▶ [DIRECTIONS FOR THIS TASK]:
Wherever the word "banks" occurs in the lines below, copy the whole line.
-------
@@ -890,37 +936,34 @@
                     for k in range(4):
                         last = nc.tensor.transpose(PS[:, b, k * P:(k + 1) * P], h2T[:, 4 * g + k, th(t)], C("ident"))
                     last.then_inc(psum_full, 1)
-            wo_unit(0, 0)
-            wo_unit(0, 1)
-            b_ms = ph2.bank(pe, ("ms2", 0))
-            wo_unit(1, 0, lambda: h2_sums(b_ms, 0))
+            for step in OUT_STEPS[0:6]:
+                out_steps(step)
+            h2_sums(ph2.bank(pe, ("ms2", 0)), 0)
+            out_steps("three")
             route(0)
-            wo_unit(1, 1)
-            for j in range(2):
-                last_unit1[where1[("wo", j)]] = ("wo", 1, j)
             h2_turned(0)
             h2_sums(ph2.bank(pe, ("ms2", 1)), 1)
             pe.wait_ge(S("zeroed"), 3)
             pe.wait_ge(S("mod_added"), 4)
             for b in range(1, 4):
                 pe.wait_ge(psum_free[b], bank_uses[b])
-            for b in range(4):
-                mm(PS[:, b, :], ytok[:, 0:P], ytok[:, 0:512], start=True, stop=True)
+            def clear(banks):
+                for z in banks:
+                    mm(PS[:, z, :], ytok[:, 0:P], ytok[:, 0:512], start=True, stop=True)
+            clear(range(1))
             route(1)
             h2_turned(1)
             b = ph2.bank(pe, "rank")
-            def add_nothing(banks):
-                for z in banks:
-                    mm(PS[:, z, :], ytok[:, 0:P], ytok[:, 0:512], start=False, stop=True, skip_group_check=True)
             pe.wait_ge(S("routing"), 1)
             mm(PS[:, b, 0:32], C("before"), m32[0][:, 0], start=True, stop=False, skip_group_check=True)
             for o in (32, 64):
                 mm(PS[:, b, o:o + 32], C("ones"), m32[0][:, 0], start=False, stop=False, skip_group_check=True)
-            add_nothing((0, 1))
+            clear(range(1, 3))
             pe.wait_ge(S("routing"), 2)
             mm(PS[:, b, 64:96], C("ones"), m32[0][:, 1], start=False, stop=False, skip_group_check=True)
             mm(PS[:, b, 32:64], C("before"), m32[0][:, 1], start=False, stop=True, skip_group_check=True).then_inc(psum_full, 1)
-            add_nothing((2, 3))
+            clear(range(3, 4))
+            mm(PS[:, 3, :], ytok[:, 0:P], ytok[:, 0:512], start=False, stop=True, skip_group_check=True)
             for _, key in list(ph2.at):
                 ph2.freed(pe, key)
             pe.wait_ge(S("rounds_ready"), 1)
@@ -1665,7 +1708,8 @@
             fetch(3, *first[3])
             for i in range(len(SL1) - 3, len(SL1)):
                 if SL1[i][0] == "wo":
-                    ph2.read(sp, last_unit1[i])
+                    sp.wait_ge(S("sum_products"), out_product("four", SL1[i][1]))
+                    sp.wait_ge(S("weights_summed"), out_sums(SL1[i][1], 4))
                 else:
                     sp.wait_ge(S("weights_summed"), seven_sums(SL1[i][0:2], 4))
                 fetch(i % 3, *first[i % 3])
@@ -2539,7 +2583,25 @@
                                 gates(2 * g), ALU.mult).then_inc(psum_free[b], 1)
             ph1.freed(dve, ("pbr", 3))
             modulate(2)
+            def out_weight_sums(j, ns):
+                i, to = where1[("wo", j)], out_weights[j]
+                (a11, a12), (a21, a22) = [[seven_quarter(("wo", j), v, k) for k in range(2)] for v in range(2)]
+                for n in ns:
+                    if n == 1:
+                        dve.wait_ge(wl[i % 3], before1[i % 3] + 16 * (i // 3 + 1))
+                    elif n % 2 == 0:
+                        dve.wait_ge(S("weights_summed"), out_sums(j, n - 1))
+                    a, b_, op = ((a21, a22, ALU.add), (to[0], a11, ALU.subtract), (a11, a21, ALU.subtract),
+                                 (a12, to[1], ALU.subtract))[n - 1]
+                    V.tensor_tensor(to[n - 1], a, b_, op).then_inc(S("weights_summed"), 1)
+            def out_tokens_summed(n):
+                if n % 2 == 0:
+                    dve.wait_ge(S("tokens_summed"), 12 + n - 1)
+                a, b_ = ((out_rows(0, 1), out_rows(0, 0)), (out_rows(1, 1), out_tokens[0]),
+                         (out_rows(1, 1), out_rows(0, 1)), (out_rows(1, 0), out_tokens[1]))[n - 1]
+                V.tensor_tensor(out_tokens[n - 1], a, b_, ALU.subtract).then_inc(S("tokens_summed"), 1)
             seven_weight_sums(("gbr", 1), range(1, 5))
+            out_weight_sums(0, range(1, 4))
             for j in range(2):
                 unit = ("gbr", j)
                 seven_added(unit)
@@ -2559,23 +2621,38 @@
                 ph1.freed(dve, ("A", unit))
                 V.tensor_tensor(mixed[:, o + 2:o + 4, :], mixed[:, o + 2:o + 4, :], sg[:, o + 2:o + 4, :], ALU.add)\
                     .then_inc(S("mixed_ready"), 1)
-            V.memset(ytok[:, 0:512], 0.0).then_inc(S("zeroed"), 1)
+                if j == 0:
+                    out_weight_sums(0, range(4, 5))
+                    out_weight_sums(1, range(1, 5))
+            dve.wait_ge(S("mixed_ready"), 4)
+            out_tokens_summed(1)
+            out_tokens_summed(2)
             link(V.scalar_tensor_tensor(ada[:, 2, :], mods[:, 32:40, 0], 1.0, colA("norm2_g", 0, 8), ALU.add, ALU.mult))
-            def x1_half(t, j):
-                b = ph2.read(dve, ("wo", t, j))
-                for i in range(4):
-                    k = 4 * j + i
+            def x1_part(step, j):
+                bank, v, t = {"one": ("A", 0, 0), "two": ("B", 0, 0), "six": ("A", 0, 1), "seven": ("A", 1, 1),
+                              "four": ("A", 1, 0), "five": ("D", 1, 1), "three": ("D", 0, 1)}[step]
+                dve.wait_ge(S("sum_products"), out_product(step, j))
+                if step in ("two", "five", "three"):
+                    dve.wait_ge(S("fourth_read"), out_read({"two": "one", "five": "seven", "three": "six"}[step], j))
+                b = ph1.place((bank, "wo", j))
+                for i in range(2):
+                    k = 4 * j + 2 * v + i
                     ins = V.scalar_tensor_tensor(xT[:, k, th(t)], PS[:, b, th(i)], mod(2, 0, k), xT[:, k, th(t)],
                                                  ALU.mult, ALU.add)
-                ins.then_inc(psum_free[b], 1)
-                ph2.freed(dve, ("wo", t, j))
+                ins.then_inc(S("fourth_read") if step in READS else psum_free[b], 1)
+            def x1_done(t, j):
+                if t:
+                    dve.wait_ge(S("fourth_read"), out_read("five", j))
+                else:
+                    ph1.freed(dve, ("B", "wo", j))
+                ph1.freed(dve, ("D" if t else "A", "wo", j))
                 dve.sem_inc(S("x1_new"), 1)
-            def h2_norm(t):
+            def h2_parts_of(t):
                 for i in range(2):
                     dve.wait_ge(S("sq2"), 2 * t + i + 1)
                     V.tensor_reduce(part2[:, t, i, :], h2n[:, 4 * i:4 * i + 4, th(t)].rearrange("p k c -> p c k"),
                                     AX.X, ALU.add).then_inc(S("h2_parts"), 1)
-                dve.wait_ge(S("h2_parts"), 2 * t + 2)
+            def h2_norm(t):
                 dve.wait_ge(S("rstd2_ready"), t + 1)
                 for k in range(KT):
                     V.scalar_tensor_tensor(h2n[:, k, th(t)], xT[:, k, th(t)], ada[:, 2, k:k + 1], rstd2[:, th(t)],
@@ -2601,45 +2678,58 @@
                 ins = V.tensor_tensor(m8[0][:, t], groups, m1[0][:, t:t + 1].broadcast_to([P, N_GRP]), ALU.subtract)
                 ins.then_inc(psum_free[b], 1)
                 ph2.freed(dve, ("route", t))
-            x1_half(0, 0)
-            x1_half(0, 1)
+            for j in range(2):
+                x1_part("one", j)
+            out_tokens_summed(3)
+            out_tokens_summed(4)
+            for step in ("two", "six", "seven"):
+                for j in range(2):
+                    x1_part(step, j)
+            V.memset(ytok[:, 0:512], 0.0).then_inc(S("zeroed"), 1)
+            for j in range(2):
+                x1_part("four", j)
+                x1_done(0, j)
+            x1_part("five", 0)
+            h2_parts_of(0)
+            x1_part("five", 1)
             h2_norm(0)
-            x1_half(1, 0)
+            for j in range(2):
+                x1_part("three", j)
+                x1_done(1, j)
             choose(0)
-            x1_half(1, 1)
-------
▶ [WRITTEN SOLUTION]:
+            def clear(banks):
+                for z in banks:
-            def add_nothing(banks):
-                for z in banks:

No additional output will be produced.